Data for review:
• • • • •
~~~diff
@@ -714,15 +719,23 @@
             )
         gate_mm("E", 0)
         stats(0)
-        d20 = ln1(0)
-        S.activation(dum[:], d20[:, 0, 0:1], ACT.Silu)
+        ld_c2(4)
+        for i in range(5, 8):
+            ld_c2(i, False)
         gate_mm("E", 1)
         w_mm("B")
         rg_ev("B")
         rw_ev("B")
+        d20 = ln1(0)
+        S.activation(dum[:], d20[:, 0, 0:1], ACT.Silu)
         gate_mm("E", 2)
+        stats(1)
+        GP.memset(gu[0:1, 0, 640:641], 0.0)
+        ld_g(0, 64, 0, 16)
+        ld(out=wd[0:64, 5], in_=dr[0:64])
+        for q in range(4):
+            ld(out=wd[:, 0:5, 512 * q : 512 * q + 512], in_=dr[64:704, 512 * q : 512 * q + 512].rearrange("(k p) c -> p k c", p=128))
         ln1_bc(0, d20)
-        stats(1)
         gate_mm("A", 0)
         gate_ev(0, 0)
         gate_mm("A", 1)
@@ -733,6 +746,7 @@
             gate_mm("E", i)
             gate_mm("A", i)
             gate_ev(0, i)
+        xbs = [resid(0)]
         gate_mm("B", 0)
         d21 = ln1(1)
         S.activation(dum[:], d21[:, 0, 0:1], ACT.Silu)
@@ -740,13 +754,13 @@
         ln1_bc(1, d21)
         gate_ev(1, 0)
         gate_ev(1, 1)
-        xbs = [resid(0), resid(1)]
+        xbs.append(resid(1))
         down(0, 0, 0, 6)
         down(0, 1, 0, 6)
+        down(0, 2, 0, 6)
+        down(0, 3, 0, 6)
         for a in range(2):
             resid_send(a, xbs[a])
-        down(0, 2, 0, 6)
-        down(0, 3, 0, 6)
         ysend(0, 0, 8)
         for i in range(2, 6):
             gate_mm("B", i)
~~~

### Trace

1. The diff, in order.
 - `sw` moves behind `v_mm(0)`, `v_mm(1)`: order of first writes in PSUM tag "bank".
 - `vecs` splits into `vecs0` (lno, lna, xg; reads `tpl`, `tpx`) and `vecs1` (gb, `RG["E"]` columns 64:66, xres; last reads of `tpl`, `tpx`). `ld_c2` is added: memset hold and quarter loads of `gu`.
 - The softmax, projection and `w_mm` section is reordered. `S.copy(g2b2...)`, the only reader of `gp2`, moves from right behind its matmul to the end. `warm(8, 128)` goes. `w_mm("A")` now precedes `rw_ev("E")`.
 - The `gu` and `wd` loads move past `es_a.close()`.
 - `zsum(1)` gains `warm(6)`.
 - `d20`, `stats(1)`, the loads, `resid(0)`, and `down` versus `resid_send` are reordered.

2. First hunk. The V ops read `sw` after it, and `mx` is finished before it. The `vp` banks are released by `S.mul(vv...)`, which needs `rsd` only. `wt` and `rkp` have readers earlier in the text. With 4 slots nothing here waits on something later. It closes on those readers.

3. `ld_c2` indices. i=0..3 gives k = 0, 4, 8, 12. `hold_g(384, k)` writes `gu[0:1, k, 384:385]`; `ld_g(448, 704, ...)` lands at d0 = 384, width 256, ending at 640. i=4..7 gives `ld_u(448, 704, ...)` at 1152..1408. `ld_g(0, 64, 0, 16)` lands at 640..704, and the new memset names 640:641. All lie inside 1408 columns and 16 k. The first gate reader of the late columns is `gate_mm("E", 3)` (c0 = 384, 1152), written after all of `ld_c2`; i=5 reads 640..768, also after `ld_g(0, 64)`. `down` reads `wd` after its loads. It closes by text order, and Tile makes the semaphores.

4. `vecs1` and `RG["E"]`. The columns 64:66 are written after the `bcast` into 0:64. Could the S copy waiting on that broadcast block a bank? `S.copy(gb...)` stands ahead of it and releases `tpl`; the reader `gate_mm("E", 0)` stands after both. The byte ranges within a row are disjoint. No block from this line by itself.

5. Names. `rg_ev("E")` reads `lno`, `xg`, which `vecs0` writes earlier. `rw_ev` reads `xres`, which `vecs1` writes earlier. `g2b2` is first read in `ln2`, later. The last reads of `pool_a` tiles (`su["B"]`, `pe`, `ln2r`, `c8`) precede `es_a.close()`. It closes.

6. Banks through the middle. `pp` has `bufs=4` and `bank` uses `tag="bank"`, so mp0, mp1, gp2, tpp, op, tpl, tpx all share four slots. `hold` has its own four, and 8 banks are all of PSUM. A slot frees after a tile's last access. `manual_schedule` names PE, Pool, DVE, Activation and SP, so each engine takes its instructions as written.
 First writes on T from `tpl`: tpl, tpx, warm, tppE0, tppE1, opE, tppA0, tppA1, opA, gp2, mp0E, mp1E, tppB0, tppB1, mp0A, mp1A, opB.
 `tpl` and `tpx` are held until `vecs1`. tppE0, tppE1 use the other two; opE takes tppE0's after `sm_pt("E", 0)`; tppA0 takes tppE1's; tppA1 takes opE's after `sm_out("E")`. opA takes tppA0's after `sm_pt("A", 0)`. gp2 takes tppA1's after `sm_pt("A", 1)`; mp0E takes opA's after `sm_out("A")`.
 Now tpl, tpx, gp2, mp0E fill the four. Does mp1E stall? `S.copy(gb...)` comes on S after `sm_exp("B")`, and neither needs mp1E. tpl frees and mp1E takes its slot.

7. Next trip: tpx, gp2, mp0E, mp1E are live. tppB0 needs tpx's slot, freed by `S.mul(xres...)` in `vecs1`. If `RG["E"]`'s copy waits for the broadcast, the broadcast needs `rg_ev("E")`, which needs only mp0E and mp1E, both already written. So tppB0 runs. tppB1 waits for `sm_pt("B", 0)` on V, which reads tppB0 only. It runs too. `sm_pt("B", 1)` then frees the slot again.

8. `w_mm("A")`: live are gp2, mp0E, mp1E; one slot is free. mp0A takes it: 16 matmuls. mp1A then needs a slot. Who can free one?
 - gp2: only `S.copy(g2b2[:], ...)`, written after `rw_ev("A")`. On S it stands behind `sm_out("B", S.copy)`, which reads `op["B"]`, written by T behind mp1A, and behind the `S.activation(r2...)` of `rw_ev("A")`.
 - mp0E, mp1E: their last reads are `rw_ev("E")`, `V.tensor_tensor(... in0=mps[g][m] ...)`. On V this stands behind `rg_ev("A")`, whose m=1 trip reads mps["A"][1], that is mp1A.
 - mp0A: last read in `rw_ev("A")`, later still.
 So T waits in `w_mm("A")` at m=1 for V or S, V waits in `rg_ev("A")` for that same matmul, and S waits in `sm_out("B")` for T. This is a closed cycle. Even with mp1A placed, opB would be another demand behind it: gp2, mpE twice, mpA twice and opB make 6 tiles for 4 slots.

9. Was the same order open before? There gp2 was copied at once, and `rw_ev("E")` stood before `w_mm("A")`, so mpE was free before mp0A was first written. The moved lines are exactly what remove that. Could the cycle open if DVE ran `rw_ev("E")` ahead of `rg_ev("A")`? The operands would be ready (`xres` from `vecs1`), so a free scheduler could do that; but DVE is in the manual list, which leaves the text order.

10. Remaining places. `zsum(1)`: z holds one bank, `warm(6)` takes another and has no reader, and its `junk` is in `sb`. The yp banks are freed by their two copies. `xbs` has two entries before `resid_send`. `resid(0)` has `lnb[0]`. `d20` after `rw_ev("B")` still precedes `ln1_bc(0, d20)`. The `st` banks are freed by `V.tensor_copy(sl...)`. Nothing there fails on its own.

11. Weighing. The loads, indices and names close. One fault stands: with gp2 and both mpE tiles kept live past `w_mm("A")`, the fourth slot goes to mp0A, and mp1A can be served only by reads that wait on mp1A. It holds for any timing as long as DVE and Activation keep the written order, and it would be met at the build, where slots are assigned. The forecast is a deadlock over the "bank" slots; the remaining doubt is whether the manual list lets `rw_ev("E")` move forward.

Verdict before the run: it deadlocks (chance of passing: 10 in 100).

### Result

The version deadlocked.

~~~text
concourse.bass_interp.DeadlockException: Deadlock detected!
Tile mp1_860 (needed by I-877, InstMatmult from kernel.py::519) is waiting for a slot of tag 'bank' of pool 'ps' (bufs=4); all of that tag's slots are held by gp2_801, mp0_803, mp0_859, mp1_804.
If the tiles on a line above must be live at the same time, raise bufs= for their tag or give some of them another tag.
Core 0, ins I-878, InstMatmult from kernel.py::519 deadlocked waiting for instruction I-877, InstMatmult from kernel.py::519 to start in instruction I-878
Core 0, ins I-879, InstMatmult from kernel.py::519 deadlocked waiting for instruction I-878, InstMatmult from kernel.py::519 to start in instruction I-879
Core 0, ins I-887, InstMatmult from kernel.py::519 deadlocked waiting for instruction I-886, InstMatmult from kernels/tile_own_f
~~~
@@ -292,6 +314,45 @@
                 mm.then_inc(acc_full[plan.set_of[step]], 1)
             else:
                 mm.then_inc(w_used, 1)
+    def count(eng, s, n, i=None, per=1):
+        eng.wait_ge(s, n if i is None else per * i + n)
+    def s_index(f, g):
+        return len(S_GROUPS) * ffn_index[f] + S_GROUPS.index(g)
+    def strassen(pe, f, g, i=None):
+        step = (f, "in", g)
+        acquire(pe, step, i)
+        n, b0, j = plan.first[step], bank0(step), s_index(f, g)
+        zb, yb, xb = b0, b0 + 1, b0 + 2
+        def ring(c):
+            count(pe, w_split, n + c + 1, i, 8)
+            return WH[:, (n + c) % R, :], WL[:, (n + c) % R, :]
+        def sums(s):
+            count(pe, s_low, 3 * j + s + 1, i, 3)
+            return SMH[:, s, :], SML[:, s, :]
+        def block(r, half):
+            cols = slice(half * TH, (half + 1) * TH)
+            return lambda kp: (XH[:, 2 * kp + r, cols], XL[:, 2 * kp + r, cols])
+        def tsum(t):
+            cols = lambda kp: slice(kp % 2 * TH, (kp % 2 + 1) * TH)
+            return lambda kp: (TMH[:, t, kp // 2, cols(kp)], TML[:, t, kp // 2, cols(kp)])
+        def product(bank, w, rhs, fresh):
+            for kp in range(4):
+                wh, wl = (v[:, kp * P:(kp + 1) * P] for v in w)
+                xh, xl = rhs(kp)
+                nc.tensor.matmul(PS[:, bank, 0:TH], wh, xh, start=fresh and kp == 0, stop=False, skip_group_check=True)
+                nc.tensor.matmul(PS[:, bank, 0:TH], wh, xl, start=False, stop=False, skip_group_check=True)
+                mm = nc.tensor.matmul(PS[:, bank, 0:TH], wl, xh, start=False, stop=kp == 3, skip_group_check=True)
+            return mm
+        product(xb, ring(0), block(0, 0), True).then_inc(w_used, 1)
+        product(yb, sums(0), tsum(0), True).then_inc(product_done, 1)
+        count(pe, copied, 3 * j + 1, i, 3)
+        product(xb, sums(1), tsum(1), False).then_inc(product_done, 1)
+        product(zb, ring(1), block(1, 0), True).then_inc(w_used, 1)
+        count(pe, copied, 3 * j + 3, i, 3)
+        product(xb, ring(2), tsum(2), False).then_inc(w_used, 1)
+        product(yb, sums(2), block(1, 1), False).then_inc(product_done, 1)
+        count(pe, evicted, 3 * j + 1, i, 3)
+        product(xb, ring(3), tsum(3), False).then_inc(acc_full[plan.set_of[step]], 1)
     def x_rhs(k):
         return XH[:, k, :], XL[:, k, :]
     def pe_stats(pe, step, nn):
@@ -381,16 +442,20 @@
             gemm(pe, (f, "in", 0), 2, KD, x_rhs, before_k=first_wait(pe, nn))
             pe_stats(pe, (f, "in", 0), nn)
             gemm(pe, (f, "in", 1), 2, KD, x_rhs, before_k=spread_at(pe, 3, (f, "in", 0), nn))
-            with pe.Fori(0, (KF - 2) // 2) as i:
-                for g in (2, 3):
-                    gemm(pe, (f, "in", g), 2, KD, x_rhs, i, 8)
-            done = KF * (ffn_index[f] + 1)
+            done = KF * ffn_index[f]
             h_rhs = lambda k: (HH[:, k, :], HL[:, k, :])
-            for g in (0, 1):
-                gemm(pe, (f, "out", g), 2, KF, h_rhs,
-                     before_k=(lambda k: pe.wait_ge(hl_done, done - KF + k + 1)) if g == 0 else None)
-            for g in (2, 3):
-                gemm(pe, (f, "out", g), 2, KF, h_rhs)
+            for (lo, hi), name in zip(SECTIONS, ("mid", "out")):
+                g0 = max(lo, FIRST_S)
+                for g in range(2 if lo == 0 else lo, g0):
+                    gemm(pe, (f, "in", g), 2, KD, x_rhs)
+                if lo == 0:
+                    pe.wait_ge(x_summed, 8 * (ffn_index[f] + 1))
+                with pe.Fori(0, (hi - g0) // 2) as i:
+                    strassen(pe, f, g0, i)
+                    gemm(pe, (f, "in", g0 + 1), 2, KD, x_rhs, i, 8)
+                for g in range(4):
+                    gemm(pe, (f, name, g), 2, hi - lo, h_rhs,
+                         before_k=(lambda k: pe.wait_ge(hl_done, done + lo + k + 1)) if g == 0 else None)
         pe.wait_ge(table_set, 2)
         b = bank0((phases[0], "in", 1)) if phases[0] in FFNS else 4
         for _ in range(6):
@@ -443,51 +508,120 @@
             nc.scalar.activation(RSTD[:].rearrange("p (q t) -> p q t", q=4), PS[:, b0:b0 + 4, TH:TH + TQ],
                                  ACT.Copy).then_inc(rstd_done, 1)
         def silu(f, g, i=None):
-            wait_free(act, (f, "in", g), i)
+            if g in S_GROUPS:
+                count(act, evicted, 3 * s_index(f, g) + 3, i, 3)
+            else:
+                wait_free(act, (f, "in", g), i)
• • • • •
Only lines holding the word "moves" are wanted; list them all from the material.

 - `sw` moves behind `v_mm(0)`, `v_mm(1)`: order of first writes in PSUM tag "bank".
 - The softmax, projection and `w_mm` section is reordered. `S.copy(g2b2...)`, the only reader of `gp2`, moves from right behind its matmul to the end. `warm(8, 128)` goes. `w_mm("A")` now precedes `rw_ev("E")`.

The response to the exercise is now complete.